Locate every line below that contains the word "shape" and copy it.
-- Task material follows --
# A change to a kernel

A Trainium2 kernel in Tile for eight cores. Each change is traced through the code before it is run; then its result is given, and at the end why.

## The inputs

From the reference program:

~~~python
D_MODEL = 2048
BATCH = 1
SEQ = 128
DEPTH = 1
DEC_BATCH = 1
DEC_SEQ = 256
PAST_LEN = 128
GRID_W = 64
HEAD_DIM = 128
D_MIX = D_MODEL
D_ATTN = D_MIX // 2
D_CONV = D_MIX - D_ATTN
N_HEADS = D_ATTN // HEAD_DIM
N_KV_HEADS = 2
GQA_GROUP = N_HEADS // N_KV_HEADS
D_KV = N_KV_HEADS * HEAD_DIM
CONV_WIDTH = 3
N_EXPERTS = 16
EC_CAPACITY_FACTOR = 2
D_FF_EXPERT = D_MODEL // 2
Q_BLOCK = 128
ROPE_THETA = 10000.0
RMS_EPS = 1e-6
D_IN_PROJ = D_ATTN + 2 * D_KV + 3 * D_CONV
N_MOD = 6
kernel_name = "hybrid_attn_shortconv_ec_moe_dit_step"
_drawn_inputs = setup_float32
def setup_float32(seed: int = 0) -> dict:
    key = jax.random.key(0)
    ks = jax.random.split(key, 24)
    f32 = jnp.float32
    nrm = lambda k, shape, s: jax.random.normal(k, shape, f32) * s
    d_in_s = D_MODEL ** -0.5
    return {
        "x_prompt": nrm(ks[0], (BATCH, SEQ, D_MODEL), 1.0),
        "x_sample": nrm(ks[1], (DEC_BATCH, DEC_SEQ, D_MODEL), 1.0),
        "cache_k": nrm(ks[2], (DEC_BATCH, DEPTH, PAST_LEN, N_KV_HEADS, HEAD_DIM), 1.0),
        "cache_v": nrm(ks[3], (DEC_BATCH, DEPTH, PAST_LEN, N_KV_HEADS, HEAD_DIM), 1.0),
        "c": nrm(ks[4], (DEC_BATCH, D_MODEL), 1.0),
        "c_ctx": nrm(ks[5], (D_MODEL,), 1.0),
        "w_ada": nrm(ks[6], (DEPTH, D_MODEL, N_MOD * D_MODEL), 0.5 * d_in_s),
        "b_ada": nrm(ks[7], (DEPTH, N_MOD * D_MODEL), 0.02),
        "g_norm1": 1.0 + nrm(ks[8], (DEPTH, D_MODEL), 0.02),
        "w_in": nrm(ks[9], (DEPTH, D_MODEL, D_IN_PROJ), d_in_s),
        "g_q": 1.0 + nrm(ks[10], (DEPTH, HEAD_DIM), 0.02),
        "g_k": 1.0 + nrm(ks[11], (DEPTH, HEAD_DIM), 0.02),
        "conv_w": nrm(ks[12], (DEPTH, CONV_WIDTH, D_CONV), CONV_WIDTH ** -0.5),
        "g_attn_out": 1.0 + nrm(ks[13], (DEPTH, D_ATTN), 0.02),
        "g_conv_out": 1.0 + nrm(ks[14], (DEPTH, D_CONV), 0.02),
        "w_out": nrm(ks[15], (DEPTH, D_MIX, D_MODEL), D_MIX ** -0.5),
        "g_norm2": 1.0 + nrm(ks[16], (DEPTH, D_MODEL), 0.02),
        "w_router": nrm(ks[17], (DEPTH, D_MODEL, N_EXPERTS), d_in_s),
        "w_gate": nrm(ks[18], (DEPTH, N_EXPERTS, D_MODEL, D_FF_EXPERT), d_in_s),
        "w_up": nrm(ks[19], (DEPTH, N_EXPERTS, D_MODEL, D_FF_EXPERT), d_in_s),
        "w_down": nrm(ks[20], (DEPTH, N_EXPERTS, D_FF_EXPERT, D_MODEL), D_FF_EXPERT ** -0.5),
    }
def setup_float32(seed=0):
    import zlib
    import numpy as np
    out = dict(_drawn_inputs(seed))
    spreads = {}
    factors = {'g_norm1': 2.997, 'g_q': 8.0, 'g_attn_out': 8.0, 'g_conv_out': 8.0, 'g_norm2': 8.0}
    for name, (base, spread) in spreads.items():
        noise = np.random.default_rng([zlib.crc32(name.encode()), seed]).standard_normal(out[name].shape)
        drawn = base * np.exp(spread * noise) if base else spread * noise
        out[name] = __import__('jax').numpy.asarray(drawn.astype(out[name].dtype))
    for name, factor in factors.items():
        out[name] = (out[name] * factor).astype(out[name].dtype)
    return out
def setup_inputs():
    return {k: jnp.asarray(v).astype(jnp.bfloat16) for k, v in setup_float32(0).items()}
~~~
-- Task material concluded --
__Result of this exercise__
    nrm = lambda k, shape, s: jax.random.normal(k, shape, f32) * s
        noise = np.random.default_rng([zlib.crc32(name.encode()), seed]).standard_normal(out[name].shape)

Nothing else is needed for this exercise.